Your assignment: Find the line with "1. The hunks, in order." and the line with "- On sync, the" in the entries below; output exactly those two lines, every line between them, and no others.

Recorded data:
= = = = =

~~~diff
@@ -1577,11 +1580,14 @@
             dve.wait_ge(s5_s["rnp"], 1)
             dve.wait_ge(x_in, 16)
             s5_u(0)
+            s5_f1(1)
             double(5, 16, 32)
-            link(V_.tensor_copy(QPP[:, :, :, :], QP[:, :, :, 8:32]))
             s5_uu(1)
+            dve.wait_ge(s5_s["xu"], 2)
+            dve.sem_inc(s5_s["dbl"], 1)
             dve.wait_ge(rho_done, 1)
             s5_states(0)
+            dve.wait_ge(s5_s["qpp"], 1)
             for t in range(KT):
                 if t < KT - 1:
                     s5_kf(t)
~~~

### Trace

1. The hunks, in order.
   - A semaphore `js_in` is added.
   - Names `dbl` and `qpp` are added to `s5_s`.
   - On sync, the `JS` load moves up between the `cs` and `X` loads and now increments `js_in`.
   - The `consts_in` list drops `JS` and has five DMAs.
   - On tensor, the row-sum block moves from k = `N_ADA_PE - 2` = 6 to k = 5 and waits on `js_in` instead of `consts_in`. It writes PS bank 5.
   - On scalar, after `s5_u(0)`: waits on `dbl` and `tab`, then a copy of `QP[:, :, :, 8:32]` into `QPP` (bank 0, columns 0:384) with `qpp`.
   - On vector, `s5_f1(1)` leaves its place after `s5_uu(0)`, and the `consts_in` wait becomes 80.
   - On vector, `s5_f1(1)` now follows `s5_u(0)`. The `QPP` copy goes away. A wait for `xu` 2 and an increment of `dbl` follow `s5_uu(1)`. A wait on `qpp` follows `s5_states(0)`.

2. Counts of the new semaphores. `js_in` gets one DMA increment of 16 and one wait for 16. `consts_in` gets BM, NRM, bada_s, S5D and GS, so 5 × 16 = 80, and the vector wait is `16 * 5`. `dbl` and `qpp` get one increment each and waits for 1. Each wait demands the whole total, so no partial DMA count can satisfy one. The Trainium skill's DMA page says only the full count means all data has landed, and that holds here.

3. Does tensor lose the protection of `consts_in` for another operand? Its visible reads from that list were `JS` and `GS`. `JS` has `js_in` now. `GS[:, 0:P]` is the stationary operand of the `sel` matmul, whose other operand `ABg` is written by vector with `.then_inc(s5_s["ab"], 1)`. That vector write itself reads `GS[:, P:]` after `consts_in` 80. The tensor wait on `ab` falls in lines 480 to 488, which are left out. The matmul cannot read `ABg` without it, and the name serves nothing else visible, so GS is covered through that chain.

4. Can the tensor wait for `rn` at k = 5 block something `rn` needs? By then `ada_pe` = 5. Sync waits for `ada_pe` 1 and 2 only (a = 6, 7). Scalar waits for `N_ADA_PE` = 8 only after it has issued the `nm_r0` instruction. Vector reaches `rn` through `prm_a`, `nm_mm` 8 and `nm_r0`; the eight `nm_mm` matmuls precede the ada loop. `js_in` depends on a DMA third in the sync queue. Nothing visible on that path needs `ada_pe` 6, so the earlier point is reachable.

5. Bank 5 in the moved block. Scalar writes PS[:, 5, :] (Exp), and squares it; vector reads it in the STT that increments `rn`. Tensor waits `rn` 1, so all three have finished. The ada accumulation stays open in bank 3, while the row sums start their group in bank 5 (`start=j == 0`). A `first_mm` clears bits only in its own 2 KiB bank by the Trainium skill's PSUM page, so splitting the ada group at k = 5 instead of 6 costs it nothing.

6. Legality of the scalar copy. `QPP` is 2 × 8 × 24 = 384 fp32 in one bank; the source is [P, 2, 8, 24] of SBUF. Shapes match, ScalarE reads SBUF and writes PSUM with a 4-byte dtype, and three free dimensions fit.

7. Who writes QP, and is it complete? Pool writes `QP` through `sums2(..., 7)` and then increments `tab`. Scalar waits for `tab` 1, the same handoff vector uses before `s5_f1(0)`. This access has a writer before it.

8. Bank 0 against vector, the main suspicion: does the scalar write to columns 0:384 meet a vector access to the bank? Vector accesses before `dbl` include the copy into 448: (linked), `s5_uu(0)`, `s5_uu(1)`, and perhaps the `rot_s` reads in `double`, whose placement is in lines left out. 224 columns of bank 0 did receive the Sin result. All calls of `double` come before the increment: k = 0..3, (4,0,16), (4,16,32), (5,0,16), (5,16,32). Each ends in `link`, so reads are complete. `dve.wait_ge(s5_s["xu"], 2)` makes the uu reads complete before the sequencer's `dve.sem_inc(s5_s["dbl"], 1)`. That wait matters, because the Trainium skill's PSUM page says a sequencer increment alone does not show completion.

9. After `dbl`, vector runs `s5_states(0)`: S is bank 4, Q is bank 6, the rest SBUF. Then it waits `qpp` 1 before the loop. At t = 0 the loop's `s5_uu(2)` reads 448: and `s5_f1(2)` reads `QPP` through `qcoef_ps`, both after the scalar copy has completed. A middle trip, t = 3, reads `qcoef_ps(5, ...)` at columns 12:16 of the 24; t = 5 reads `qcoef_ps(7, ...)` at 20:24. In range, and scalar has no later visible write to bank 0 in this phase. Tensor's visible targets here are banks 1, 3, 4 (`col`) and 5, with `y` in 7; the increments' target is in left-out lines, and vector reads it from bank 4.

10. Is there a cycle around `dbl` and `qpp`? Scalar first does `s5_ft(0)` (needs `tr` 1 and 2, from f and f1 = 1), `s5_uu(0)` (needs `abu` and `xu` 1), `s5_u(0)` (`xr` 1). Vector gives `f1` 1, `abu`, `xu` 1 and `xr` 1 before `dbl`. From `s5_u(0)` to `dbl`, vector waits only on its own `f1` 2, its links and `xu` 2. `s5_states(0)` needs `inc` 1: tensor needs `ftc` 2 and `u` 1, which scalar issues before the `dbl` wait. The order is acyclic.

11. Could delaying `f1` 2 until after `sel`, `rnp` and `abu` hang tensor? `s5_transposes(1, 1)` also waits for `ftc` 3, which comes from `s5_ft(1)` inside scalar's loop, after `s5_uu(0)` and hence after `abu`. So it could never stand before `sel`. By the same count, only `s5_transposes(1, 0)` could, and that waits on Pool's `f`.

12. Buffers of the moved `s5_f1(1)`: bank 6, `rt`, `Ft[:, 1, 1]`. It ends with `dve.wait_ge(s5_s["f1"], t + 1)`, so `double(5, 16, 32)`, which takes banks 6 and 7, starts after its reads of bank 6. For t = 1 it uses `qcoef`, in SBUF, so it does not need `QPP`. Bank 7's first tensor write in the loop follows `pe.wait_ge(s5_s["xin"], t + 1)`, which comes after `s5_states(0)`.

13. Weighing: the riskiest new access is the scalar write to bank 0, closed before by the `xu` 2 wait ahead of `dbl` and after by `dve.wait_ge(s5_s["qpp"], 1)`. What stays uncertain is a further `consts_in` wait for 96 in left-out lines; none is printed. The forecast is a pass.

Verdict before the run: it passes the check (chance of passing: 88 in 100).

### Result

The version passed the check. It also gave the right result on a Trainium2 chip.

= = = = =

Task solution:
1. The hunks, in order.
   - A semaphore `js_in` is added.
   - Names `dbl` and `qpp` are added to `s5_s`.
   - On sync, the `JS` load moves up between the `cs` and `X` loads and now increments `js_in`.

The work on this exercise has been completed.